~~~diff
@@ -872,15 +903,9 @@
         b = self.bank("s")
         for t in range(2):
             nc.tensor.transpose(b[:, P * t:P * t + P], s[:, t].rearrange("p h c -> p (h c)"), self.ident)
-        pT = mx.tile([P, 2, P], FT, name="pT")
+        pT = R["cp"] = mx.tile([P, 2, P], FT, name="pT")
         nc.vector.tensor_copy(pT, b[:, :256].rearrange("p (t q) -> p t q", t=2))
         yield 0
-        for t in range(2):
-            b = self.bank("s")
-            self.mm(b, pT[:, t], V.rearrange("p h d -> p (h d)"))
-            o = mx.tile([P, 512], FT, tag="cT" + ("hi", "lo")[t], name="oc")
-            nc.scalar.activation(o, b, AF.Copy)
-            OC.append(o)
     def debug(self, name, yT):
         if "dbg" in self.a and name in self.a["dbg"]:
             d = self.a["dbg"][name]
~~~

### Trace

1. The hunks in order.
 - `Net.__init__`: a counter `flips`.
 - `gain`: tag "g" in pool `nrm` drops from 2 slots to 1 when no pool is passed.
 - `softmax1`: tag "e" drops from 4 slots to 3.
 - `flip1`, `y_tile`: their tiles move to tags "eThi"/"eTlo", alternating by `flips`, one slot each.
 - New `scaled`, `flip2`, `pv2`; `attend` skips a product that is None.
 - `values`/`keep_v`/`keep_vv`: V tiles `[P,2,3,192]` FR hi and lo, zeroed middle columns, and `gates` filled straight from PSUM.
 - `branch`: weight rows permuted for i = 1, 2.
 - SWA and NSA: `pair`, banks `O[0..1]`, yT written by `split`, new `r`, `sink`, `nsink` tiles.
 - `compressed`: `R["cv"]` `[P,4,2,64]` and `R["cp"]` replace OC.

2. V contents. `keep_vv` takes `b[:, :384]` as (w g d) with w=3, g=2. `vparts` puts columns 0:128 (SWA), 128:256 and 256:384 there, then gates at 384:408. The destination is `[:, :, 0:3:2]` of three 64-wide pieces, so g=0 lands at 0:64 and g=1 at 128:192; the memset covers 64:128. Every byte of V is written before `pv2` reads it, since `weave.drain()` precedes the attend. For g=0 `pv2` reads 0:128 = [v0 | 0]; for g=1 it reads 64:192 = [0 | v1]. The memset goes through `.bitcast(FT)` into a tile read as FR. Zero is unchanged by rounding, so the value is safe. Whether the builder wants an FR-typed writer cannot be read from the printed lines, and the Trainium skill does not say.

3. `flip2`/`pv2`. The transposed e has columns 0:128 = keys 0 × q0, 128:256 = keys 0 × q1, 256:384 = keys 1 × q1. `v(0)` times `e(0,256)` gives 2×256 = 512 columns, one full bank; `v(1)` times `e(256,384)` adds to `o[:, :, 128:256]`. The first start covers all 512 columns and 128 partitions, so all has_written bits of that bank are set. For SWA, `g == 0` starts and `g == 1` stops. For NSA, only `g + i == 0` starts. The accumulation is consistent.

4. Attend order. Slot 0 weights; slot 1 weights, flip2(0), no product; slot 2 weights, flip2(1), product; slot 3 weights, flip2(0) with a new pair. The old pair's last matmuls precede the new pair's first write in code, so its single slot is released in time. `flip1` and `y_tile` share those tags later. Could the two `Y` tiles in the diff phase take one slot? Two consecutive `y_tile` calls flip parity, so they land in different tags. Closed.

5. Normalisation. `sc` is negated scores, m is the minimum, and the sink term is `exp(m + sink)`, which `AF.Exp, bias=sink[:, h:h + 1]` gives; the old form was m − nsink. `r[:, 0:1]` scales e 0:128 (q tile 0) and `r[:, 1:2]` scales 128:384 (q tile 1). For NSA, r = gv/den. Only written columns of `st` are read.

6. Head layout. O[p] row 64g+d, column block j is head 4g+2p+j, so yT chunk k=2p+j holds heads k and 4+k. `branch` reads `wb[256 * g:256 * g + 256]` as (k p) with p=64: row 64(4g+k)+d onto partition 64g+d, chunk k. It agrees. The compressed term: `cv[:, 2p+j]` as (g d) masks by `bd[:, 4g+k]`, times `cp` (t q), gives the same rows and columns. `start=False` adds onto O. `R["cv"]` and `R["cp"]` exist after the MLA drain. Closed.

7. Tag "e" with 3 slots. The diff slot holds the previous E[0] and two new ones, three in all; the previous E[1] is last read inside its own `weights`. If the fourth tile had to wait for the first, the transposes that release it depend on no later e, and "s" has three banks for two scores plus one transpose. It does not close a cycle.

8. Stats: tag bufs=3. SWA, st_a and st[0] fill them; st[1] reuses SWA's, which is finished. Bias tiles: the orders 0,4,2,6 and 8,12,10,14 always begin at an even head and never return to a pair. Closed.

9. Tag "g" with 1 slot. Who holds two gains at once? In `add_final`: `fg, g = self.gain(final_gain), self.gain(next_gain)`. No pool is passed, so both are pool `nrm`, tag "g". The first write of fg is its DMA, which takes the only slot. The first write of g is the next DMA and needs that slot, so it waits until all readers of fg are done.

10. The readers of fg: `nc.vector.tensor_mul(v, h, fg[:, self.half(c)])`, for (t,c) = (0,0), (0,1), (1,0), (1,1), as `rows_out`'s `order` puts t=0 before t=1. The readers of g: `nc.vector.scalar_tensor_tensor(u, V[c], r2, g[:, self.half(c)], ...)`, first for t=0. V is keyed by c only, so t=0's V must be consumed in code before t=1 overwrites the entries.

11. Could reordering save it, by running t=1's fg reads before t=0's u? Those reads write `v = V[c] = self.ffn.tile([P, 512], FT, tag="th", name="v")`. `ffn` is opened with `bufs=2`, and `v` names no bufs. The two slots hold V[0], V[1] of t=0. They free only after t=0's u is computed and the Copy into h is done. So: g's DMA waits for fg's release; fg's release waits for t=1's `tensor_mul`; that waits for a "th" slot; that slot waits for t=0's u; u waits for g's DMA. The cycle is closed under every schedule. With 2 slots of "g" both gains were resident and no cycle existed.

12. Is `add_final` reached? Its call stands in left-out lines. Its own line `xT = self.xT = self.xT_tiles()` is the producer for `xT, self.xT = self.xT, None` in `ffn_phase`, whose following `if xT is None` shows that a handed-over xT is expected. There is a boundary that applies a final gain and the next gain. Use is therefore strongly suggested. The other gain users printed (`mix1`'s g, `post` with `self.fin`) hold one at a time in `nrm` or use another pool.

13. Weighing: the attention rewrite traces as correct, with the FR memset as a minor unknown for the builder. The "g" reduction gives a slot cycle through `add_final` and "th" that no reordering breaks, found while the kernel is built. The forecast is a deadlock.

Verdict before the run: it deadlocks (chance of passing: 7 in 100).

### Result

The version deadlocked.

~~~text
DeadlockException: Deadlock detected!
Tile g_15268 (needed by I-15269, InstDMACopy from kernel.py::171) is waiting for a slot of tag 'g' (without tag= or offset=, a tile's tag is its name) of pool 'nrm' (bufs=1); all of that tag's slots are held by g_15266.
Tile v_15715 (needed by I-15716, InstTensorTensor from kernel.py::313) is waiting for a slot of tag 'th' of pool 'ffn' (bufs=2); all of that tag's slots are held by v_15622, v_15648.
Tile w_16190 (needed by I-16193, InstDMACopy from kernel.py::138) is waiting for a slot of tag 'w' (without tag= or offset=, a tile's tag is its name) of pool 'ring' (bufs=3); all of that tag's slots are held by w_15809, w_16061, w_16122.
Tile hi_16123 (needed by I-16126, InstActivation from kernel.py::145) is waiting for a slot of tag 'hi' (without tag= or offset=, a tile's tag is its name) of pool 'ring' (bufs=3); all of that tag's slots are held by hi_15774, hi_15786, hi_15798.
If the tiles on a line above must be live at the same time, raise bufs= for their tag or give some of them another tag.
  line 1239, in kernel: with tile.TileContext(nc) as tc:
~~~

********

Every line of the listing above is to be written out again exactly.

▸ TASK ANSWER:
~~~diff
@@ -872,15 +903,9 @@
         b = self.bank("s")
         for t in range(2):
             nc.tensor.transpose(b[:, P * t:P * t + P], s[:, t].rearrange("p h c -> p (h c)"), self.ident)
-        pT = mx.tile([P, 2, P], FT, name="pT")
+        pT = R["cp"] = mx.tile([P, 2, P], FT, name="pT")
         nc.vector.tensor_copy(pT, b[:, :256].rearrange("p (t q) -> p t q", t=2))
         yield 0
-        for t in range(2):
-            b = self.bank("s")
-            self.mm(b, pT[:, t], V.rearrange("p h d -> p (h d)"))
-            o = mx.tile([P, 512], FT, tag="cT" + ("hi", "lo")[t], name="oc")
-            nc.scalar.activation(o, b, AF.Copy)
-            OC.append(o)
     def debug(self, name, yT):
         if "dbg" in self.a and name in self.a["dbg"]:
             d = self.a["dbg"][name]
~~~

### Trace

1. The hunks in order.
 - `Net.__init__`: a counter `flips`.
 - `gain`: tag "g" in pool `nrm` drops from 2 slots to 1 when no pool is passed.
 - `softmax1`: tag "e" drops from 4 slots to 3.
 - `flip1`, `y_tile`: their tiles move to tags "eThi"/"eTlo", alternating by `flips`, one slot each.
 - New `scaled`, `flip2`, `pv2`; `attend` skips a product that is None.
 - `values`/`keep_v`/`keep_vv`: V tiles `[P,2,3,192]` FR hi and lo, zeroed middle columns, and `gates` filled straight from PSUM.
 - `branch`: weight rows permuted for i = 1, 2.
 - SWA and NSA: `pair`, banks `O[0..1]`, yT written by `split`, new `r`, `sink`, `nsink` tiles.
 - `compressed`: `R["cv"]` `[P,4,2,64]` and `R["cp"]` replace OC.

2. V contents. `keep_vv` takes `b[:, :384]` as (w g d) with w=3, g=2. `vparts` puts columns 0:128 (SWA), 128:256 and 256:384 there, then gates at 384:408. The destination is `[:, :, 0:3:2]` of three 64-wide pieces, so g=0 lands at 0:64 and g=1 at 128:192; the memset covers 64:128. Every byte of V is written before `pv2` reads it, since `weave.drain()` precedes the attend. For g=0 `pv2` reads 0:128 = [v0 | 0]; for g=1 it reads 64:192 = [0 | v1]. The memset goes through `.bitcast(FT)` into a tile read as FR. Zero is unchanged by rounding, so the value is safe. Whether the builder wants an FR-typed writer cannot be read from the printed lines, and the Trainium skill does not say.

3. `flip2`/`pv2`. The transposed e has columns 0:128 = keys 0 × q0, 128:256 = keys 0 × q1, 256:384 = keys 1 × q1. `v(0)` times `e(0,256)` gives 2×256 = 512 columns, one full bank; `v(1)` times `e(256,384)` adds to `o[:, :, 128:256]`. The first start covers all 512 columns and 128 partitions, so all has_written bits of that bank are set. For SWA, `g == 0` starts and `g == 1` stops. For NSA, only `g + i == 0` starts. The accumulation is consistent.

4. Attend order. Slot 0 weights; slot 1 weights, flip2(0), no product; slot 2 weights, flip2(1), product; slot 3 weights, flip2(0) with a new pair. The old pair's last matmuls precede the new pair's first write in code, so its single slot is released in time. `flip1` and `y_tile` share those tags later. Could the two `Y` tiles in the diff phase take one slot? Two consecutive `y_tile` calls flip parity, so they land in different tags. Closed.

5. Normalisation. `sc` is negated scores, m is the minimum, and the sink term is `exp(m + sink)`, which `AF.Exp, bias=sink[:, h:h + 1]` gives; the old form was m − nsink. `r[:, 0:1]` scales e 0:128 (q tile 0) and `r[:, 1:2]` scales 128:384 (q tile 1). For NSA, r = gv/den. Only written columns of `st` are read.

6. Head layout. O[p] row 64g+d, column block j is head 4g+2p+j, so yT chunk k=2p+j holds heads k and 4+k. `branch` reads `wb[256 * g:256 * g + 256]` as (k p) with p=64: row 64(4g+k)+d onto partition 64g+d, chunk k. It agrees. The compressed term: `cv[:, 2p+j]` as (g d) masks by `bd[:, 4g+k]`, times `cp` (t q), gives the same rows and columns. `start=False` adds onto O. `R["cv"]` and `R["cp"]` exist after the MLA drain. Closed.

7. Tag "e" with 3 slots. The diff slot holds the previous E[0] and two new ones, three in all; the previous E[1] is last read inside its own `weights`. If the fourth tile had to wait for the first, the transposes that release it depend on no later e, and "s" has three banks for two scores plus one transpose. It does not close a cycle.

8. Stats: tag bufs=3. SWA, st_a and st[0] fill them; st[1] reuses SWA's, which is finished. Bias tiles: the orders 0,4,2,6 and 8,12,10,14 always begin at an even head and never return to a pair. Closed.

9. Tag "g" with 1 slot. Who holds two gains at once? In `add_final`: `fg, g = self.gain(final_gain), self.gain(next_gain)`. No pool is passed, so both are pool `nrm`, tag "g". The first write of fg is its DMA, which takes the only slot. The first write of g is the next DMA and needs that slot, so it waits until all readers of fg are done.

10. The readers of fg: `nc.vector.tensor_mul(v, h, fg[:, self.half(c)])`, for (t,c) = (0,0), (0,1), (1,0), (1,1), as `rows_out`'s `order` puts t=0 before t=1. The readers of g: `nc.vector.scalar_tensor_tensor(u, V[c], r2, g[:, self.half(c)], ...)`, first for t=0. V is keyed by c only, so t=0's V must be consumed in code before t=1 overwrites the entries.

11. Could reordering save it, by running t=1's fg reads before t=0's u? Those reads write `v = V[c] = self.ffn.tile([P, 512], FT, tag="th", name="v")`. `ffn` is opened with `bufs=2`, and `v` names no bufs. The two slots hold V[0], V[1] of t=0. They free only after t=0's u is computed and the Copy into h is done. So: g's DMA waits for fg's release; fg's release waits for t=1's `tensor_mul`; that waits for a "th" slot; that slot waits for t=0's u; u waits for g's DMA. The cycle is closed under every schedule. With 2 slots of "g" both gains were resident and no cycle existed.

12. Is `add_final` reached? Its call stands in left-out lines. Its own line `xT = self.xT = self.xT_tiles()` is the producer for `xT, self.xT = self.xT, None` in `ffn_phase`, whose following `if xT is None` shows that a handed-over xT is expected. There is a boundary that applies a final gain and the next gain. Use is therefore strongly suggested. The other gain users printed (`mix1`'s g, `post` with `self.fin`) hold one at a time in `nrm` or use another pool.

13. Weighing: the attention rewrite traces as correct, with the FR memset as a minor unknown for the builder. The "g" reduction gives a slot cycle through `add_final` and "th" that no reordering breaks, found while the kernel is built. The forecast is a deadlock.

Verdict before the run: it deadlocks (chance of passing: 7 in 100).

### Result

The version deadlocked.

~~~text
DeadlockException: Deadlock detected!
Tile g_15268 (needed by I-15269, InstDMACopy from kernel.py::171) is waiting for a slot of tag 'g' (without tag= or offset=, a tile's tag is its name) of pool 'nrm' (bufs=1); all of that tag's slots are held by g_15266.
Tile v_15715 (needed by I-15716, InstTensorTensor from kernel.py::313) is waiting for a slot of tag 'th' of pool 'ffn' (bufs=2); all of that tag's slots are held by v_15622, v_15648.
Tile w_16190 (needed by I-16193, InstDMACopy from kernel.py::138) is waiting for a slot of tag 'w' (without tag= or offset=, a tile's tag is its name) of pool 'ring' (bufs=3); all of that tag's slots are held by w_15809, w_16061, w_16122.
Tile hi_16123 (needed by I-16126, InstActivation from kernel.py::145) is waiting for a slot of tag 'hi' (without tag= or offset=, a tile's tag is its name) of pool 'ring' (bufs=3); all of that tag's slots are held by hi_15774, hi_15786, hi_15798.
If the tiles on a line above must be live at the same time, raise bufs= for their tag or give some of them another tag.
  line 1239, in kernel: with tile.TileContext(nc) as tc:
~~~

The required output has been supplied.